Dataset content Start Marker

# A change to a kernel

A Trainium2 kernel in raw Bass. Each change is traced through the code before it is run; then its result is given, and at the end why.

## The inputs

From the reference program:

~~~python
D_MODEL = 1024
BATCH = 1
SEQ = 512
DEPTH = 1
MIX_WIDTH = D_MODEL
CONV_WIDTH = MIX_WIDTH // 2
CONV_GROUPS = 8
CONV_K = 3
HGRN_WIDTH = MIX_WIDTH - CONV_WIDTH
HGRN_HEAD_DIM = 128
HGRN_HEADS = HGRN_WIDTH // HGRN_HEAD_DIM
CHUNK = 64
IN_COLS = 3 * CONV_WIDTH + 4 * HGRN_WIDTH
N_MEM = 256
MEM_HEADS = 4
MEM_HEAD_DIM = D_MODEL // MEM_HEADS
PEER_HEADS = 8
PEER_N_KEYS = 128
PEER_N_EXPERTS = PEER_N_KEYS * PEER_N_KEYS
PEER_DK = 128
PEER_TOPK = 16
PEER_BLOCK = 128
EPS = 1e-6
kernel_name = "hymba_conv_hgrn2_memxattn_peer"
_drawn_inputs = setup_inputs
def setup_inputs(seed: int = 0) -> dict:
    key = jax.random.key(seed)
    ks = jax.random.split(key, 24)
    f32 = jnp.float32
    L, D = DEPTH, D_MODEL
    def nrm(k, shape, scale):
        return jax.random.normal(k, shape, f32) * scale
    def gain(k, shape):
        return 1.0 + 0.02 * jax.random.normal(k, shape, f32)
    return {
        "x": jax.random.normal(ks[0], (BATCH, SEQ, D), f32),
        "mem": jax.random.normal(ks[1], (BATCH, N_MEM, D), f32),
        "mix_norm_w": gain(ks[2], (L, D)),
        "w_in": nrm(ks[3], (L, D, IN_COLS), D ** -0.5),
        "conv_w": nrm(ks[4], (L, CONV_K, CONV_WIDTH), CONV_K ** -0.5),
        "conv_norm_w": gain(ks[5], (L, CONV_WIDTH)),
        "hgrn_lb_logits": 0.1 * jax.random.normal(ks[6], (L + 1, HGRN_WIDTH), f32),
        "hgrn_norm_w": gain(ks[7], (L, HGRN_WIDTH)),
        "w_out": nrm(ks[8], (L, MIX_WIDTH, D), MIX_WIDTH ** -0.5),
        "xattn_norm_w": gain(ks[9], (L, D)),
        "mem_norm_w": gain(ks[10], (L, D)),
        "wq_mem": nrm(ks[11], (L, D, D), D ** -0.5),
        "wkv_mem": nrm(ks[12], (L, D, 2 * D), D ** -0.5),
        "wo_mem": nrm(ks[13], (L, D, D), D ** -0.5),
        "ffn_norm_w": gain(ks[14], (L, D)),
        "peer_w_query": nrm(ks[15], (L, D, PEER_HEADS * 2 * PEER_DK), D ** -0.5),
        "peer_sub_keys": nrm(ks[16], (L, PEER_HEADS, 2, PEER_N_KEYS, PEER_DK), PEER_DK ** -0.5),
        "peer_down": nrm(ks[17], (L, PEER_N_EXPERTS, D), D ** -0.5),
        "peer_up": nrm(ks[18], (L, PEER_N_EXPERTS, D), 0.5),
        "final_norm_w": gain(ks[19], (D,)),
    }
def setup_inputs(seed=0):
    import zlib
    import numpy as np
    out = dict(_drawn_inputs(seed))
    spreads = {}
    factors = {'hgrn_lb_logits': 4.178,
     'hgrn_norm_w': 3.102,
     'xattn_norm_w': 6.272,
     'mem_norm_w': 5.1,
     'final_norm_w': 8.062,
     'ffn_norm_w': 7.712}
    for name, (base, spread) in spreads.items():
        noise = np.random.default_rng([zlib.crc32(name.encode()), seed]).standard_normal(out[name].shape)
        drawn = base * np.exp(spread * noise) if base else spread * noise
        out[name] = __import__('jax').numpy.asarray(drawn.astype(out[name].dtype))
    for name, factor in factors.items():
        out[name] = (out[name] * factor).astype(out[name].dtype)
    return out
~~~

Dataset content End Marker
Dataset content Start Marker

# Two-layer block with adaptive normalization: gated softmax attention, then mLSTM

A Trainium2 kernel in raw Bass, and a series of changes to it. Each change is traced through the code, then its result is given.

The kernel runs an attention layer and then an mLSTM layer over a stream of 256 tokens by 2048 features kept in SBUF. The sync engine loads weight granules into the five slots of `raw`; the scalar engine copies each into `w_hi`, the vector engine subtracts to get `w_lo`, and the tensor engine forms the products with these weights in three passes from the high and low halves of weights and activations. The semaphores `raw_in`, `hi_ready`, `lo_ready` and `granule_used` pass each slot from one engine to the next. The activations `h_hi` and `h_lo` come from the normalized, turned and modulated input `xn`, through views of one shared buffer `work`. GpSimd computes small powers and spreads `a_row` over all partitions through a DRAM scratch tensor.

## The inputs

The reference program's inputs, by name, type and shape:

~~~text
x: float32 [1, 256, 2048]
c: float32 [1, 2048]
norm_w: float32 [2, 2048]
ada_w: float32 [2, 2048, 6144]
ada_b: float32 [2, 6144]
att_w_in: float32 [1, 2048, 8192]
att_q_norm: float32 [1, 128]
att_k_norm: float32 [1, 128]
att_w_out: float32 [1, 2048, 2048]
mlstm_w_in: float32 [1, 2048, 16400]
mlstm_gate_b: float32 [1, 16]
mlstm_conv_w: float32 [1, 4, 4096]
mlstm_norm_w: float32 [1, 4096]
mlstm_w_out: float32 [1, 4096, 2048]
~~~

Dataset content End Marker

(What the task requires):
Filter the records above for lines with "shape".

(Response area):
    def nrm(k, shape, scale):
        return jax.random.normal(k, shape, f32) * scale
    def gain(k, shape):
        return 1.0 + 0.02 * jax.random.normal(k, shape, f32)
        noise = np.random.default_rng([zlib.crc32(name.encode()), seed]).standard_normal(out[name].shape)
The reference program's inputs, by name, type and shape:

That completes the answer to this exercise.